[Data extract]

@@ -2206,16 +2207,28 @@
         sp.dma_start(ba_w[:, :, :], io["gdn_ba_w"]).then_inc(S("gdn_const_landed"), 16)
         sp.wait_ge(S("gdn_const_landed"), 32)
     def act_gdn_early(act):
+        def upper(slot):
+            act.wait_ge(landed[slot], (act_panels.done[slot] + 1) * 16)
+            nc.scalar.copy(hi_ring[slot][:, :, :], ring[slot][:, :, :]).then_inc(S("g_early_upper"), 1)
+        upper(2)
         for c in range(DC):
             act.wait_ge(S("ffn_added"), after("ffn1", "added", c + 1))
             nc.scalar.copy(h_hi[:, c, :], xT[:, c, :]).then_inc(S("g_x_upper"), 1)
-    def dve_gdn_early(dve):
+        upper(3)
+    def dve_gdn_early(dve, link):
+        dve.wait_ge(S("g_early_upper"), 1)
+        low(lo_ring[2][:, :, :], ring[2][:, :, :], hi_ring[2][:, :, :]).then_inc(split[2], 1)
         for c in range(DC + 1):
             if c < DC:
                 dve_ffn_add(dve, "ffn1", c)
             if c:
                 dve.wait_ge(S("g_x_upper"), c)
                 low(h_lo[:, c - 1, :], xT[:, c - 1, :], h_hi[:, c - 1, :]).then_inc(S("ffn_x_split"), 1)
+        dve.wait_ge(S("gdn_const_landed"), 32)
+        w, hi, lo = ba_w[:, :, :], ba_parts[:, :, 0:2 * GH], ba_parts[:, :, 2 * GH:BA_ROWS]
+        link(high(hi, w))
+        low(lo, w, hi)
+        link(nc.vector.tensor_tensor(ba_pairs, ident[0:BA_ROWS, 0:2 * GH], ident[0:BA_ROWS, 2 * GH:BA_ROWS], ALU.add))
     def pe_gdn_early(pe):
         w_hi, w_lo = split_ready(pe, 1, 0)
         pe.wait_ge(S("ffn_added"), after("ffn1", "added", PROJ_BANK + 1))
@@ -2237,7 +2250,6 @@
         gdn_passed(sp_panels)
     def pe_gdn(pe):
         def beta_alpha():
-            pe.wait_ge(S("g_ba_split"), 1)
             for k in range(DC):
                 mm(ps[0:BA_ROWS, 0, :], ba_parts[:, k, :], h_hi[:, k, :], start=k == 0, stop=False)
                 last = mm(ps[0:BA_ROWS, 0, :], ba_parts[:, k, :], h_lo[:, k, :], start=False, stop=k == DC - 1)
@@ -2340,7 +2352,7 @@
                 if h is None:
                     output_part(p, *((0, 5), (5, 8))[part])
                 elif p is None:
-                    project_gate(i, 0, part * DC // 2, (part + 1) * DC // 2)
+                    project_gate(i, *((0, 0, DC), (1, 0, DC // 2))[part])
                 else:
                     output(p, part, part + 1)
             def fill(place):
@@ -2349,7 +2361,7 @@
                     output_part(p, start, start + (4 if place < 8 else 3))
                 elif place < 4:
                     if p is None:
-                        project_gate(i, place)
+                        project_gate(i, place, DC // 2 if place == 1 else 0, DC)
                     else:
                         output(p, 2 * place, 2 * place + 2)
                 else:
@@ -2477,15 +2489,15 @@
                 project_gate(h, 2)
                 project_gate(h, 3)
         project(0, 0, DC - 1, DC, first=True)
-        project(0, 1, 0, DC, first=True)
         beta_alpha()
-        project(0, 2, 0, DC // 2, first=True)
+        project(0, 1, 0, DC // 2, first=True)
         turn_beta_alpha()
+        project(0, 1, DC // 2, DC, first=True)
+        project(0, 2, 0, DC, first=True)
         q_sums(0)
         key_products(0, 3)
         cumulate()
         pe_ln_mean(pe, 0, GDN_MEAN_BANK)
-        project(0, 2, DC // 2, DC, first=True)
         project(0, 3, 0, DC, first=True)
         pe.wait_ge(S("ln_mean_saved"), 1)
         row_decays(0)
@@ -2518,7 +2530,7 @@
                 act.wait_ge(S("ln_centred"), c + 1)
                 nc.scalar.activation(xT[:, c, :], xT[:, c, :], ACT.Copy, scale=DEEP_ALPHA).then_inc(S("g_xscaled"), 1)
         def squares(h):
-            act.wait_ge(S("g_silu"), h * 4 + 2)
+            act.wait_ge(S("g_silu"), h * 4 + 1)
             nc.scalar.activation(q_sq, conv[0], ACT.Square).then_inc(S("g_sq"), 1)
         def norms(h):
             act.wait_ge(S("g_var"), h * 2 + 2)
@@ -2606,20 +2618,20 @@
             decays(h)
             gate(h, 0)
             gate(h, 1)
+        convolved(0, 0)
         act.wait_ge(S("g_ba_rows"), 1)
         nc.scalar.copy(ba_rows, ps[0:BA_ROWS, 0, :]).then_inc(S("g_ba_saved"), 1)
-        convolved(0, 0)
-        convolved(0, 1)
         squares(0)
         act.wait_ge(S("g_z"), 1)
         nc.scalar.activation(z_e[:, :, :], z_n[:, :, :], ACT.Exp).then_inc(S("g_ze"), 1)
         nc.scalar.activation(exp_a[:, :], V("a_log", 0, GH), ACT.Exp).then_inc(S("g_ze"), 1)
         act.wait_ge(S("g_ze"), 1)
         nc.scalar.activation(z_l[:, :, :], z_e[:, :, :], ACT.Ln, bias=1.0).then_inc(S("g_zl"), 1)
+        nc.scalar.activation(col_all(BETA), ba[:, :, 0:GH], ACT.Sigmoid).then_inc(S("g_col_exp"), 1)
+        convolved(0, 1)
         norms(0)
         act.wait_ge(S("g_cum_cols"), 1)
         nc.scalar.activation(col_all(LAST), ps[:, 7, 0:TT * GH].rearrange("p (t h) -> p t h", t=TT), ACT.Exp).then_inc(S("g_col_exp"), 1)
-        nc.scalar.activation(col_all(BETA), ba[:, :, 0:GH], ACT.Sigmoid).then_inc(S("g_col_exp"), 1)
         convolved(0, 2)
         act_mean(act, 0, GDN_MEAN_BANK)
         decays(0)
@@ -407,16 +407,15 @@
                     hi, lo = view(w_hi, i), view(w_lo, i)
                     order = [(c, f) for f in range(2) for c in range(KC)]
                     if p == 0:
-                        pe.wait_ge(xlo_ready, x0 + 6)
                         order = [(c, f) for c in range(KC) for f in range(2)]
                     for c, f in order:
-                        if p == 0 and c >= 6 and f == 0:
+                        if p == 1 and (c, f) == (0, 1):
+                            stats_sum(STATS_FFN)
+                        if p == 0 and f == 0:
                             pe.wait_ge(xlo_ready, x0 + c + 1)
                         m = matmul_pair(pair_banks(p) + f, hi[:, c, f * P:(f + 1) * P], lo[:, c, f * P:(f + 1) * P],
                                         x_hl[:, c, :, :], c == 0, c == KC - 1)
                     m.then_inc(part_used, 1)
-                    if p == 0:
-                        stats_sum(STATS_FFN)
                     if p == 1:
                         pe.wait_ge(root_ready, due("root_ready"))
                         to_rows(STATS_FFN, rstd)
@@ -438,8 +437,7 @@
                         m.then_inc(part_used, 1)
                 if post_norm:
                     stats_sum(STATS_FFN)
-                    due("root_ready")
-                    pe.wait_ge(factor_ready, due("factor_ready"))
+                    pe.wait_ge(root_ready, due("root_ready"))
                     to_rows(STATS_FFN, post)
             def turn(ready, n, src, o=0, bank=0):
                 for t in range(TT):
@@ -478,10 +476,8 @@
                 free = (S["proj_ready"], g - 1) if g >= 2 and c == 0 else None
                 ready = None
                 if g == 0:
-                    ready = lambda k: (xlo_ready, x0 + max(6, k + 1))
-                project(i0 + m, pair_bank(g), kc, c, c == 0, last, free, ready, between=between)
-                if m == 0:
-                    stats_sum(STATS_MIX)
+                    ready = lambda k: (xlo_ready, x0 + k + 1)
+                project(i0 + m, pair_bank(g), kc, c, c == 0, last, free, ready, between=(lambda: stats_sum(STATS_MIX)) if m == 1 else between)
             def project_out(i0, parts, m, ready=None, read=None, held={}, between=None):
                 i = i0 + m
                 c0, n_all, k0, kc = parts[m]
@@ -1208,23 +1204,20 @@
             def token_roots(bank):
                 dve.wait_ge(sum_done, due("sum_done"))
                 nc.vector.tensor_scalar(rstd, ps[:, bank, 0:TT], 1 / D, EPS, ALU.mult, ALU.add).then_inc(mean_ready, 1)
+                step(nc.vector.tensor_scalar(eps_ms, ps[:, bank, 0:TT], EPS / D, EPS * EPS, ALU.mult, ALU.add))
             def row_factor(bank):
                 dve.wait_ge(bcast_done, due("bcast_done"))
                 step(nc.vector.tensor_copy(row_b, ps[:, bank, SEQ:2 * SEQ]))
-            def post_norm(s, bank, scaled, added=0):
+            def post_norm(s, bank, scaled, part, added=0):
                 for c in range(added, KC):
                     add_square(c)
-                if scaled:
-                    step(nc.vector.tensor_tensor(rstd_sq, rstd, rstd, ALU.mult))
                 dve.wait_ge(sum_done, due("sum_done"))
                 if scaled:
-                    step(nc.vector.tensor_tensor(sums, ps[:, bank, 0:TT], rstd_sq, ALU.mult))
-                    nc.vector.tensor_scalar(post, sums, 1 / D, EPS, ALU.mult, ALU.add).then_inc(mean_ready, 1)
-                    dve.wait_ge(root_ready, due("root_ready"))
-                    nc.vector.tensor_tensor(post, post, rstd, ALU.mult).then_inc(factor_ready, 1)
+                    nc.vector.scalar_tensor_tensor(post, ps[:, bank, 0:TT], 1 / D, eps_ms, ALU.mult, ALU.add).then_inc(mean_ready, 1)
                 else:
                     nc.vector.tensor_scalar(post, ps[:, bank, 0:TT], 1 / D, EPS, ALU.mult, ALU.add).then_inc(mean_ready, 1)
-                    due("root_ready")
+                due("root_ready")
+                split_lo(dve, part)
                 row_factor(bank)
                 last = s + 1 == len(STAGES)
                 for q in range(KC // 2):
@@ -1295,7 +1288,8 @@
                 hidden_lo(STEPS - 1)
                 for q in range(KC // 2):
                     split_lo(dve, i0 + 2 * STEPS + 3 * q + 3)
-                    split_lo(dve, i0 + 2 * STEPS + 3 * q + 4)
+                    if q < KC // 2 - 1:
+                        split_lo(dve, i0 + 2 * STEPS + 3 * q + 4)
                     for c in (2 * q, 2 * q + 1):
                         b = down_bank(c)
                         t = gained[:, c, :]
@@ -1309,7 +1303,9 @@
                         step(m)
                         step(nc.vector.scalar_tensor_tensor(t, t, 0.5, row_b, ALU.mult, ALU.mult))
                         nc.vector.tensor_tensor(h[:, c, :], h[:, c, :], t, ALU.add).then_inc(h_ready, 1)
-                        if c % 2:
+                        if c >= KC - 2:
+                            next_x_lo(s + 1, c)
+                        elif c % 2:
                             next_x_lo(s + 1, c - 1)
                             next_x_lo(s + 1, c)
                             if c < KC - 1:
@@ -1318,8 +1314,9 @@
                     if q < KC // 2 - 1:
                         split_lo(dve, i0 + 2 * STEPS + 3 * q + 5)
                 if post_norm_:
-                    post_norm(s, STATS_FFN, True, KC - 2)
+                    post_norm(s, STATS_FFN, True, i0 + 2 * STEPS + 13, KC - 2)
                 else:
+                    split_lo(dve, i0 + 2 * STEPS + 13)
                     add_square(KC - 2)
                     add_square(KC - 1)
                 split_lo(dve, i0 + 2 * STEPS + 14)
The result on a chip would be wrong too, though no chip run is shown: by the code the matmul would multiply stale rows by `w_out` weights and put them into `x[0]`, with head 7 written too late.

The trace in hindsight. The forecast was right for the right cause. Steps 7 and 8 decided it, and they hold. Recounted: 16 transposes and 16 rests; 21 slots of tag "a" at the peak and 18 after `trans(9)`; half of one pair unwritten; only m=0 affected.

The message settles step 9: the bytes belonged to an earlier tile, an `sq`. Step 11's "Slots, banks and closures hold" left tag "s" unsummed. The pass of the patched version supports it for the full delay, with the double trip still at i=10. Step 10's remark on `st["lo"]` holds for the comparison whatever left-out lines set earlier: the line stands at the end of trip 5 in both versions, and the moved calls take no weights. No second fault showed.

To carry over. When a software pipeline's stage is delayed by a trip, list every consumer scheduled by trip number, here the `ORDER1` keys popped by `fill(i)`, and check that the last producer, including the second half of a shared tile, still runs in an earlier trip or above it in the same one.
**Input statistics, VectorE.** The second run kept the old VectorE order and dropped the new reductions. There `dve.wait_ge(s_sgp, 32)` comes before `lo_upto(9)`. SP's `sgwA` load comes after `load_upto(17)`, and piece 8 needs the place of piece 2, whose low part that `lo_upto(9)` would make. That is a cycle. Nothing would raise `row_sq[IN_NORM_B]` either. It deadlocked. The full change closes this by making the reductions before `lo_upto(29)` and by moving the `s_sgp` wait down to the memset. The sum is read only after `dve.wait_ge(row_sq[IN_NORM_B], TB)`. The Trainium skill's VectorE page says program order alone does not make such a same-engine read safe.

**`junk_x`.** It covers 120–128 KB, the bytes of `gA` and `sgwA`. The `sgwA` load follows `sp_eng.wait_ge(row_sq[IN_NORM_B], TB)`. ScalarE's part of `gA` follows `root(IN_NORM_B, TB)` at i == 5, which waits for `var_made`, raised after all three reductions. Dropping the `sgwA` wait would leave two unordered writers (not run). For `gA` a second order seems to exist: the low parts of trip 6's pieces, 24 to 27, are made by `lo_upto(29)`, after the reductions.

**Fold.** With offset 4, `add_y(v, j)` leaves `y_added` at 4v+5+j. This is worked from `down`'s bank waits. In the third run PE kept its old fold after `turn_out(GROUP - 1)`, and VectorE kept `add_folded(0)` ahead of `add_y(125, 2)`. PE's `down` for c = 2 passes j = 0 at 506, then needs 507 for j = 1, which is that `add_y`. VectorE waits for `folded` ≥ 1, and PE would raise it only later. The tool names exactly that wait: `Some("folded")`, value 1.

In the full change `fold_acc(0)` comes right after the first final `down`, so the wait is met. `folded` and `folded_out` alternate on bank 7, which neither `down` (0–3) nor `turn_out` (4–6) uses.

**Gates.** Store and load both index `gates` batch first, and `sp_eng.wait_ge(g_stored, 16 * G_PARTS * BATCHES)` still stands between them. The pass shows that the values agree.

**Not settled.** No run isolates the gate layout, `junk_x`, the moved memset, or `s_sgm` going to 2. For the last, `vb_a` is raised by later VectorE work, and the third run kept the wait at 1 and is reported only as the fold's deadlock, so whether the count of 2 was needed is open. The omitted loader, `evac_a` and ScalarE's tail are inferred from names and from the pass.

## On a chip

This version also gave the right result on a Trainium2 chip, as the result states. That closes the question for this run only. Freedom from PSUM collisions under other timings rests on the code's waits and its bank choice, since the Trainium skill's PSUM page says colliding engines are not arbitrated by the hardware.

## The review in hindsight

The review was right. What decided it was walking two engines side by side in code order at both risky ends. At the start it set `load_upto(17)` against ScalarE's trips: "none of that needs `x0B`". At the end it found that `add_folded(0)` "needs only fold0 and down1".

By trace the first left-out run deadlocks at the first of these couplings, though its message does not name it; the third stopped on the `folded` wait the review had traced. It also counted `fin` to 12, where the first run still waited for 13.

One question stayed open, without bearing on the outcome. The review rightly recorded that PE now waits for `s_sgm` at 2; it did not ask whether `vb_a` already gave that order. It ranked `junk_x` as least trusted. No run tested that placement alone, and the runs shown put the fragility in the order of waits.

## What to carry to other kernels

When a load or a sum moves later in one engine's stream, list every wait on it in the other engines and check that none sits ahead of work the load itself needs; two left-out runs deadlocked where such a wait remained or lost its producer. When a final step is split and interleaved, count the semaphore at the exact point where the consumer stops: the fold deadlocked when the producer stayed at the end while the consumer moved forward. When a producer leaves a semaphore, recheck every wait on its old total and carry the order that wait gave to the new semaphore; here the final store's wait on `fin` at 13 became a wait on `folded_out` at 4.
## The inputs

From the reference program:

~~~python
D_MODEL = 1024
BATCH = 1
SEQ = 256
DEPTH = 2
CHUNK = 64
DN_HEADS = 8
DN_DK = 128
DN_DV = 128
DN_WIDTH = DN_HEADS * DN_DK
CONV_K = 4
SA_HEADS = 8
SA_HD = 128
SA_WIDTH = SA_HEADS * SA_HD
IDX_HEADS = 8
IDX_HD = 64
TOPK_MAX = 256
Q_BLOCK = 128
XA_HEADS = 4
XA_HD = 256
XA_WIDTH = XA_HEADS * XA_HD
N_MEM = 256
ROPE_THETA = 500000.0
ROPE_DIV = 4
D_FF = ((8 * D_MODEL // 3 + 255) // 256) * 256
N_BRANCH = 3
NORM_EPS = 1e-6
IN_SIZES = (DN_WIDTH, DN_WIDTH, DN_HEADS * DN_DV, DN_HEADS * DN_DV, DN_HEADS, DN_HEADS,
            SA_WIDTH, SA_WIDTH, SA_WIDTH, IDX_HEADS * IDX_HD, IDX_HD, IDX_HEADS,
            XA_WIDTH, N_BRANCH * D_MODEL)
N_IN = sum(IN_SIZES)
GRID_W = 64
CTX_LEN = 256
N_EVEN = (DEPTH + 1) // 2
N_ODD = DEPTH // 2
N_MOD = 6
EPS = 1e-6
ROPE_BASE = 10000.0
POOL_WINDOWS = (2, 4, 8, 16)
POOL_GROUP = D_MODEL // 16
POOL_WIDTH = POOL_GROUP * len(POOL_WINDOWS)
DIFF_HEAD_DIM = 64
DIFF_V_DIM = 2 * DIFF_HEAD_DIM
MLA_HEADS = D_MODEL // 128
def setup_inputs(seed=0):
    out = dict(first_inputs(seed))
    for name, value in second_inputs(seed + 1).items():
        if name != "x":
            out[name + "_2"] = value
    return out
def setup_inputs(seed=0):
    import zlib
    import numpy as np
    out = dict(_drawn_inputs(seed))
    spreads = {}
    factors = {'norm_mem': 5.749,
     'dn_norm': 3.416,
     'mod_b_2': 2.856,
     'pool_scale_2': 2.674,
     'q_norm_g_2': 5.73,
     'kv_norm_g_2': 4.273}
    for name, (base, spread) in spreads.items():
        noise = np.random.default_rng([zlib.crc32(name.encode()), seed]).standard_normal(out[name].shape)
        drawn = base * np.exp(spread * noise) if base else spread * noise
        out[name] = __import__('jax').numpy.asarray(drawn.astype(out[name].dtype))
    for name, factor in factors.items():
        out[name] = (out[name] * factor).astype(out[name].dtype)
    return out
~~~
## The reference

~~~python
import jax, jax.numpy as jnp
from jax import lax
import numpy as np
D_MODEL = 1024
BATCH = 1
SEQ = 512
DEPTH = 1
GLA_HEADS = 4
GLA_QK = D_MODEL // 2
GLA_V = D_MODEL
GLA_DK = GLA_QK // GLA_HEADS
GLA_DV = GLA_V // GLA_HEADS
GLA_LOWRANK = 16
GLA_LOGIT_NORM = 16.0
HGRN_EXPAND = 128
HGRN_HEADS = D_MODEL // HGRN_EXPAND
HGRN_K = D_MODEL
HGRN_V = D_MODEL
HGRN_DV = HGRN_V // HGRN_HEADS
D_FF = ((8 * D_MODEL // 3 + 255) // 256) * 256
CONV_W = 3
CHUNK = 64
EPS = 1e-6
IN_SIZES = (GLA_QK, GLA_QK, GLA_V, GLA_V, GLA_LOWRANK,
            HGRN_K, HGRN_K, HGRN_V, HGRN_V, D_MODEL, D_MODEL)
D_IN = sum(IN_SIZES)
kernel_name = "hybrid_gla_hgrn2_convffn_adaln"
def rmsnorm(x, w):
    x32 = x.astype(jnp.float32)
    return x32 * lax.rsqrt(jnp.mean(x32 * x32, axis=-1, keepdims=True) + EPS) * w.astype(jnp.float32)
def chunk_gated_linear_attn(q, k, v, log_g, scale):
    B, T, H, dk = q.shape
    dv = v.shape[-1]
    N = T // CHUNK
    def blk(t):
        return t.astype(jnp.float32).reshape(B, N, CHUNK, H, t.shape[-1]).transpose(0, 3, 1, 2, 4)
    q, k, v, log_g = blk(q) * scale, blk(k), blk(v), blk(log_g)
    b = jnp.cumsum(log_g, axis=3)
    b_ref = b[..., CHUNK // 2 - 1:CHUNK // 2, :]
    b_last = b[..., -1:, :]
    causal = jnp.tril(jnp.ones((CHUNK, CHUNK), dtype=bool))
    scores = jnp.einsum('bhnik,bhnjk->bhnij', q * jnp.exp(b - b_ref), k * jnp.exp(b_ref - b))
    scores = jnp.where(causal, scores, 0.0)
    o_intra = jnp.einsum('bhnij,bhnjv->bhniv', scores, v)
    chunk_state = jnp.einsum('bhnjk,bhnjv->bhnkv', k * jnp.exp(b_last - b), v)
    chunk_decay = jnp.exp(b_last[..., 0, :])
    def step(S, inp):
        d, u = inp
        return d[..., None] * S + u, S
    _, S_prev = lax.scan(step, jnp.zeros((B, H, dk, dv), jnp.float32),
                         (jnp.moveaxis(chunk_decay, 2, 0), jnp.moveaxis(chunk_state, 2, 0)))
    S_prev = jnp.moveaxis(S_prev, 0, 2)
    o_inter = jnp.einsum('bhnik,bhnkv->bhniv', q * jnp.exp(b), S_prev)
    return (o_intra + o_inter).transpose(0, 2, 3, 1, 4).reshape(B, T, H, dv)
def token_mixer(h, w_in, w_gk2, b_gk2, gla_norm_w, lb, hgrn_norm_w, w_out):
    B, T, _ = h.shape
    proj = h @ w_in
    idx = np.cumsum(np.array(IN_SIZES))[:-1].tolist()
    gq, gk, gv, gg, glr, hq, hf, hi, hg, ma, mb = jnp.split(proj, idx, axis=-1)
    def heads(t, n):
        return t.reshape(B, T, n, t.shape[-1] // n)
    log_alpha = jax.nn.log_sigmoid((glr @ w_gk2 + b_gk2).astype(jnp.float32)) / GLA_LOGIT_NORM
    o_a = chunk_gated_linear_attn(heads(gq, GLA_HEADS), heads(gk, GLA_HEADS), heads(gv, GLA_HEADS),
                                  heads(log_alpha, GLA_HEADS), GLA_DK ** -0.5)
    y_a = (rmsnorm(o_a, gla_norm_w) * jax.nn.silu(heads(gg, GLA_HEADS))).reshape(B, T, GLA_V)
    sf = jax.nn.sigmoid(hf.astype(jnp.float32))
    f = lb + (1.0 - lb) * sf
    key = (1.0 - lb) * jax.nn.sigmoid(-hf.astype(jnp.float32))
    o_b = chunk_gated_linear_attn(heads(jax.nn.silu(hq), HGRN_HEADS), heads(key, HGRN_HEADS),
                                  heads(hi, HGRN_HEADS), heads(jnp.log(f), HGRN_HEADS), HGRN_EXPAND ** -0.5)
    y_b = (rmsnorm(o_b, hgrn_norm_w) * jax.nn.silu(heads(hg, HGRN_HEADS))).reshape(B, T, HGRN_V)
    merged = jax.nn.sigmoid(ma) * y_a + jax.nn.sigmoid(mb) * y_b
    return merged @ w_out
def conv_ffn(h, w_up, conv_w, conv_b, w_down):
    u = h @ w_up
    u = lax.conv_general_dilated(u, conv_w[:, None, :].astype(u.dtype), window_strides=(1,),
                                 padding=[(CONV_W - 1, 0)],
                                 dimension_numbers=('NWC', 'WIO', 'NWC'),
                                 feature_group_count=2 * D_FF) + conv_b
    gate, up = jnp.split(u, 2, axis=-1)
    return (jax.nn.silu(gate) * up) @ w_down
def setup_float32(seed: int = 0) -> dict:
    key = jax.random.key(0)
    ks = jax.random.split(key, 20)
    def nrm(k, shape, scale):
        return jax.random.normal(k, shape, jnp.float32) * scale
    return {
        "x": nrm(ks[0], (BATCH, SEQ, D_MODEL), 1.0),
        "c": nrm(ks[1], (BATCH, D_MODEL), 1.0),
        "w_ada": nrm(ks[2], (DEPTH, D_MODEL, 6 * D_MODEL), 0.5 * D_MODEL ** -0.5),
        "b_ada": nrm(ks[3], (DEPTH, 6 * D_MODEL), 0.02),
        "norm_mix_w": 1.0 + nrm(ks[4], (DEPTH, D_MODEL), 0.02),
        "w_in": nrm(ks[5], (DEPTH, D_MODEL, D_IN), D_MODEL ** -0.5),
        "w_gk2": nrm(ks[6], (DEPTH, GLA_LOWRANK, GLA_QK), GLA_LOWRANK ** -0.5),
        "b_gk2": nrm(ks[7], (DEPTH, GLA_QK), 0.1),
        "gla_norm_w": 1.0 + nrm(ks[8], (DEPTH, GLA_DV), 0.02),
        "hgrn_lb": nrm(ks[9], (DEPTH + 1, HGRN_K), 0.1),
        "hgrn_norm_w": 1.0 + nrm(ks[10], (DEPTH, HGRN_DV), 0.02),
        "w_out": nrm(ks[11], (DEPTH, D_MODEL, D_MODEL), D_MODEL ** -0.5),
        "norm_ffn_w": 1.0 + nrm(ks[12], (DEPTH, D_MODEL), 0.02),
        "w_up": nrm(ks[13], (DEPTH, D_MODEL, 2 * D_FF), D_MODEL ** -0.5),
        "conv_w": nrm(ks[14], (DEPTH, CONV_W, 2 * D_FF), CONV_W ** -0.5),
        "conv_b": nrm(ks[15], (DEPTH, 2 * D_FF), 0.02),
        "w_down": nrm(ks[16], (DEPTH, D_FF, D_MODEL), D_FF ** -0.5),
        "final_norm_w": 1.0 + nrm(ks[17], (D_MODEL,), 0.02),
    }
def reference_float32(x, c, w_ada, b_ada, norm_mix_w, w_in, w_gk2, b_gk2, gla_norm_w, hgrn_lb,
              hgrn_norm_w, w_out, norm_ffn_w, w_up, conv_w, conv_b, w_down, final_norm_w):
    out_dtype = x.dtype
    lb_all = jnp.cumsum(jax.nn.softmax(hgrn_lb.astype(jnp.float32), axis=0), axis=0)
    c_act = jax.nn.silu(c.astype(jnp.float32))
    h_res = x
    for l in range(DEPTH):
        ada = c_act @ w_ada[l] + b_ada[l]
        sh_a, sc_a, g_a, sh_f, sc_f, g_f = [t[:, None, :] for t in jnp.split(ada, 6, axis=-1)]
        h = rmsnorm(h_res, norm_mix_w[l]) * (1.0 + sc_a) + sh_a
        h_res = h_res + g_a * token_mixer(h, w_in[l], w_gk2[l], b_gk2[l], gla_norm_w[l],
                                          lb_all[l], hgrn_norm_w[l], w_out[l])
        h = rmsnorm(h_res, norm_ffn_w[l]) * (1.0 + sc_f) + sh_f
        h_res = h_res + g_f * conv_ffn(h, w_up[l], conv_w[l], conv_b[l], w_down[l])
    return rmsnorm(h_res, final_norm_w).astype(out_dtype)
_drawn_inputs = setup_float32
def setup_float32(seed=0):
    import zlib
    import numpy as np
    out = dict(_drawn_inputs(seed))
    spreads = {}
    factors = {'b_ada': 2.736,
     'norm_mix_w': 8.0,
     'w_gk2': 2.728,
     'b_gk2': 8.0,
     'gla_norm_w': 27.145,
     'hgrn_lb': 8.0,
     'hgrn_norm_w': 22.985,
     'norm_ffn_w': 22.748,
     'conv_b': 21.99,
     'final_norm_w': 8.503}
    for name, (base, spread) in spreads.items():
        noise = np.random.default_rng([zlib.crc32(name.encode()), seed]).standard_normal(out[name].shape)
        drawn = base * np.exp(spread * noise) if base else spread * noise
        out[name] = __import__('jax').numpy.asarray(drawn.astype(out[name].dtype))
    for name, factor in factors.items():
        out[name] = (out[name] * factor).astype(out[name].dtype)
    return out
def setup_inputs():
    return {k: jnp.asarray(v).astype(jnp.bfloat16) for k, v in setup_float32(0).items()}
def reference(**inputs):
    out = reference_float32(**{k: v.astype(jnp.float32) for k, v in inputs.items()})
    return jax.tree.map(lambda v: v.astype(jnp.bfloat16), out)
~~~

[/Data extract]

# Work instructions
Report every line above that has the string "einsum" in it.

# Task answer
    scores = jnp.einsum('bhnik,bhnjk->bhnij', q * jnp.exp(b - b_ref), k * jnp.exp(b_ref - b))
    o_intra = jnp.einsum('bhnij,bhnjv->bhniv', scores, v)
    chunk_state = jnp.einsum('bhnjk,bhnjv->bhnkv', k * jnp.exp(b_last - b), v)
    o_inter = jnp.einsum('bhnik,bhnkv->bhniv', q * jnp.exp(b), S_prev)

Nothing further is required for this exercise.